_AVAILABLE DATA_
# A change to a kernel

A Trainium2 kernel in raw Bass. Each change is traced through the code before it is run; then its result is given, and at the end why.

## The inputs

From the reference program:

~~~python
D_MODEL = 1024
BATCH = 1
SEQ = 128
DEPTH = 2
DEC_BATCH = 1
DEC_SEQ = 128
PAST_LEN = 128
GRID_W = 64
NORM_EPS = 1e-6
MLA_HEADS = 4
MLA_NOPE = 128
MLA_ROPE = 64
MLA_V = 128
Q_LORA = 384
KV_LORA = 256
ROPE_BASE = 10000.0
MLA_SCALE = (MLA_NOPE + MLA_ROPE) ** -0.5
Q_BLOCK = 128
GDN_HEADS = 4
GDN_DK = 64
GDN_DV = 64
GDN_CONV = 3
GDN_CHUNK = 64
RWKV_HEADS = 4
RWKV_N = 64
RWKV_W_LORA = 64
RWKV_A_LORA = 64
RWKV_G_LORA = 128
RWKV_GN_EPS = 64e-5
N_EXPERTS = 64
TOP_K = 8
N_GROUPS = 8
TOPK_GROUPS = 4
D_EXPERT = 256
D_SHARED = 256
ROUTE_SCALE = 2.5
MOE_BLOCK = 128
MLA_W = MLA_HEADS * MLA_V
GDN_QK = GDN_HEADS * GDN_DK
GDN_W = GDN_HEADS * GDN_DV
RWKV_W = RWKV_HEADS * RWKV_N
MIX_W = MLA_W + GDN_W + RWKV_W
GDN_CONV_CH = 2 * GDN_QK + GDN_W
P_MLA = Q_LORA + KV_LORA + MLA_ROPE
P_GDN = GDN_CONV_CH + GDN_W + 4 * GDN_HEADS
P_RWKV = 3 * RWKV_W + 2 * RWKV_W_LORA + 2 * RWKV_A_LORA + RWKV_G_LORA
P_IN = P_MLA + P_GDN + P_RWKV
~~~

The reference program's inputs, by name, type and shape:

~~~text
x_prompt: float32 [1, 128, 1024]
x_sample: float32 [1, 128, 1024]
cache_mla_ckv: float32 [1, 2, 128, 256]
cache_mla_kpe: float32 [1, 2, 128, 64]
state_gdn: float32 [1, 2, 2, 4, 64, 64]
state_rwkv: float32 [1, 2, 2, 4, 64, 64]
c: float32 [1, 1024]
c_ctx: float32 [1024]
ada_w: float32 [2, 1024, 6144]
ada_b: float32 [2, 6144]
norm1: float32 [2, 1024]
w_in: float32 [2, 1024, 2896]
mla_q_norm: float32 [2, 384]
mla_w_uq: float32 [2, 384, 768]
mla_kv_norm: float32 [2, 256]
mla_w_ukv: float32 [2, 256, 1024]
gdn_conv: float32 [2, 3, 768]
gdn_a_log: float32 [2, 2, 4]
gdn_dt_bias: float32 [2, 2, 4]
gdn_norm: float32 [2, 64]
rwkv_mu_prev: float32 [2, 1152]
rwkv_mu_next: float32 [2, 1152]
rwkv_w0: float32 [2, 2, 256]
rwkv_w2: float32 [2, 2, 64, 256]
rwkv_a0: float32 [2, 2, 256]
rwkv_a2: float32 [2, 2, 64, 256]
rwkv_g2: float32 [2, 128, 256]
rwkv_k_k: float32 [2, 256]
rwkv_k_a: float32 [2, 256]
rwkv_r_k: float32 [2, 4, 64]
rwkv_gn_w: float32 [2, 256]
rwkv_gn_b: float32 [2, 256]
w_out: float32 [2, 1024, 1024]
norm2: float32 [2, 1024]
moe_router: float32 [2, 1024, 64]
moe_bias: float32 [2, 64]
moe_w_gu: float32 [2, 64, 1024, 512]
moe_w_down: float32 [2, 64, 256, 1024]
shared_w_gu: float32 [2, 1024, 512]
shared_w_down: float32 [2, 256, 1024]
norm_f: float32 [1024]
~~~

--

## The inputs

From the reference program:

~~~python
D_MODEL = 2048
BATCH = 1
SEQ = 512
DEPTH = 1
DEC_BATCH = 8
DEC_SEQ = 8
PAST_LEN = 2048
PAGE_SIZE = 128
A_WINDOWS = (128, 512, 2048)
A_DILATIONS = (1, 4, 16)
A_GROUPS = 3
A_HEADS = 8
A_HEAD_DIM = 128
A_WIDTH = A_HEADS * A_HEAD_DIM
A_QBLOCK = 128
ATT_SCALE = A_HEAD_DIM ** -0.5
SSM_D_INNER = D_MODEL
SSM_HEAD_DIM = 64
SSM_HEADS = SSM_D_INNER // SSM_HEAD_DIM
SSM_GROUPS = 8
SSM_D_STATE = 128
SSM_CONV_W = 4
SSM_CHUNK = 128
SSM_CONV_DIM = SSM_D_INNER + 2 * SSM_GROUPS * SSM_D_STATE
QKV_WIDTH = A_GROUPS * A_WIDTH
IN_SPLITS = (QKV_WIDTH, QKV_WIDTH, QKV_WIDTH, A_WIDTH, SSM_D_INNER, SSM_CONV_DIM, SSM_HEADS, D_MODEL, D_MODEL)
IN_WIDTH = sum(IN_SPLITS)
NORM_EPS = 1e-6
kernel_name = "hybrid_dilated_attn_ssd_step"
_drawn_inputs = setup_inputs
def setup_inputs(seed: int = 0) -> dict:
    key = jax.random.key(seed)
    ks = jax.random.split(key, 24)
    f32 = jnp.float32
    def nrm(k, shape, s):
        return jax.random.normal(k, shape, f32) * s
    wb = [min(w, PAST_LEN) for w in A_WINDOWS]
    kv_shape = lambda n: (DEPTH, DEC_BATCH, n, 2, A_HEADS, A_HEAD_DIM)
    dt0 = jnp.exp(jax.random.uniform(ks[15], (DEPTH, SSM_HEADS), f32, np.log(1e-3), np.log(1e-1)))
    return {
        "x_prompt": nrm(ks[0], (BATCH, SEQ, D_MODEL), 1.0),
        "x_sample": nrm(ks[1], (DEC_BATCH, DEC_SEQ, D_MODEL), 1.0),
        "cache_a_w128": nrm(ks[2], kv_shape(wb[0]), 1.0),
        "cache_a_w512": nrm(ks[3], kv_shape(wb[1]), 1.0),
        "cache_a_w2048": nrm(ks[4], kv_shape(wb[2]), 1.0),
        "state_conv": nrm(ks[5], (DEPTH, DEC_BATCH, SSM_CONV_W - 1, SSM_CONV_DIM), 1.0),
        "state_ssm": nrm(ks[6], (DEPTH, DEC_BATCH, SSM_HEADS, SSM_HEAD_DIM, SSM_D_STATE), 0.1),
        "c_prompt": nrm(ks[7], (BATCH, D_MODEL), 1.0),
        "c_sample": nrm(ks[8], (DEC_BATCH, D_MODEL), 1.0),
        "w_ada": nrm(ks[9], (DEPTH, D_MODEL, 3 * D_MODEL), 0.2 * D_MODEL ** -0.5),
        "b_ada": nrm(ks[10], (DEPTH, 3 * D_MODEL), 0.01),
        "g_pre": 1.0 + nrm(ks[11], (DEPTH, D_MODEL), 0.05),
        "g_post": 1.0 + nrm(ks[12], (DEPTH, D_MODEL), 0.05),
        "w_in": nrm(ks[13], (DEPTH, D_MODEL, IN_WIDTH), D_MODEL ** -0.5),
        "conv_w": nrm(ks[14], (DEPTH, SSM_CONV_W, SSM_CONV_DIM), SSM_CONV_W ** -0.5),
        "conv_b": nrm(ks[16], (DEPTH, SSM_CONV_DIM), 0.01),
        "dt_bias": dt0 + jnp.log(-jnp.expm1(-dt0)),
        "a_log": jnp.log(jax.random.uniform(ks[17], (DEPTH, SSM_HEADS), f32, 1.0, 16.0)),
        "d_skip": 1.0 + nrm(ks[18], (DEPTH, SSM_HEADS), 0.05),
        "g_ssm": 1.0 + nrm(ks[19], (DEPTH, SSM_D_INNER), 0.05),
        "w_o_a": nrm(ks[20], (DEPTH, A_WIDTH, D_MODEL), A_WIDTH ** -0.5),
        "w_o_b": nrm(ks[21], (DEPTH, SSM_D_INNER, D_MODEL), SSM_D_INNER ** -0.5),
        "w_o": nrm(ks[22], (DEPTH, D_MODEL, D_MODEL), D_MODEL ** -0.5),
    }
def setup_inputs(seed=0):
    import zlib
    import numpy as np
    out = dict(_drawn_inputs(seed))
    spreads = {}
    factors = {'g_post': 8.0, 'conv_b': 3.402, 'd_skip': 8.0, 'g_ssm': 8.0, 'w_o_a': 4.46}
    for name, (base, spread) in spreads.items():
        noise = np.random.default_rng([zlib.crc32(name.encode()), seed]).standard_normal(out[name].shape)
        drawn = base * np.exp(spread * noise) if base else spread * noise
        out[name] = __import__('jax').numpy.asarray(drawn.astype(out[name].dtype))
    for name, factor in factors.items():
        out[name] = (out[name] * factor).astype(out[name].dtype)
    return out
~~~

...

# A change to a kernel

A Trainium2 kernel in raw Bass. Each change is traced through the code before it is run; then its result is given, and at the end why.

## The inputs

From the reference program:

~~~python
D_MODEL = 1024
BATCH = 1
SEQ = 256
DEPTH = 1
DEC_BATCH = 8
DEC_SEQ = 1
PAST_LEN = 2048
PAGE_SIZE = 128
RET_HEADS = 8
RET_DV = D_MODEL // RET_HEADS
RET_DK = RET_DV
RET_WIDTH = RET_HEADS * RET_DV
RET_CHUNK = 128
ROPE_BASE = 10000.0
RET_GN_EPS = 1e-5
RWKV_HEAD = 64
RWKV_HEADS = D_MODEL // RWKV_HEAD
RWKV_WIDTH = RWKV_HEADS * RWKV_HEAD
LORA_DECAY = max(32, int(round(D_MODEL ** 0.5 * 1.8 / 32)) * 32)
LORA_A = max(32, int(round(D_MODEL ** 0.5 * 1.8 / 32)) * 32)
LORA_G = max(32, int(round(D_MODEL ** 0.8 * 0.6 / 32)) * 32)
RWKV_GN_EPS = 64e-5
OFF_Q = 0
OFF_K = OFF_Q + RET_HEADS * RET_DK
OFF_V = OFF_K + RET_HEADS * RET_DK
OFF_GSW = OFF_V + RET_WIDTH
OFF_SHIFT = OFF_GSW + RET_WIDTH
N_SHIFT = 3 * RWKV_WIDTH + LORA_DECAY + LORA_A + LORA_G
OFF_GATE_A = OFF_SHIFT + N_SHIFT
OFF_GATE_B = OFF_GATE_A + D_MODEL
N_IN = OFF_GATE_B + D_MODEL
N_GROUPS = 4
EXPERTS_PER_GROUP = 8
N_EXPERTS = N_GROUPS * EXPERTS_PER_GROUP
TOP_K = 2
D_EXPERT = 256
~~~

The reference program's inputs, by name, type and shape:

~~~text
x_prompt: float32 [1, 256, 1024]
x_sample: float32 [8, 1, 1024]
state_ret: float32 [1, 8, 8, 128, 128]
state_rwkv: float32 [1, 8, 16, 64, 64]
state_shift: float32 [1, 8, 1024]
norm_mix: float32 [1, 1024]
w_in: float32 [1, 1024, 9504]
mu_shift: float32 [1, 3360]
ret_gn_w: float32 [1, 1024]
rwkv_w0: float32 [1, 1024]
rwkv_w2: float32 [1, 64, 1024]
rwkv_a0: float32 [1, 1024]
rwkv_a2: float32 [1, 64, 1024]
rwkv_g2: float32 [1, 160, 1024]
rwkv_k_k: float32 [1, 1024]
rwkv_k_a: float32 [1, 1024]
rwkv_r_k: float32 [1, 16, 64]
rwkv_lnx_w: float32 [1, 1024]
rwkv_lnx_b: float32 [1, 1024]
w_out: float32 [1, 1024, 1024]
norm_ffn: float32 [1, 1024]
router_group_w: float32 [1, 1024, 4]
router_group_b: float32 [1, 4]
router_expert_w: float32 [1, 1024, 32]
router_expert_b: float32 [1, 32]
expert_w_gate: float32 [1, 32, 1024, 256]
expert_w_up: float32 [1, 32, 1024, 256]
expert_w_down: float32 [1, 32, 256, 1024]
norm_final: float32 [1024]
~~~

_ASSIGNED TASK_
Every line containing the string "dict" should be pulled from the listing and copied.

_SOLVED PROBLEM_
def setup_inputs(seed: int = 0) -> dict:
    out = dict(_drawn_inputs(seed))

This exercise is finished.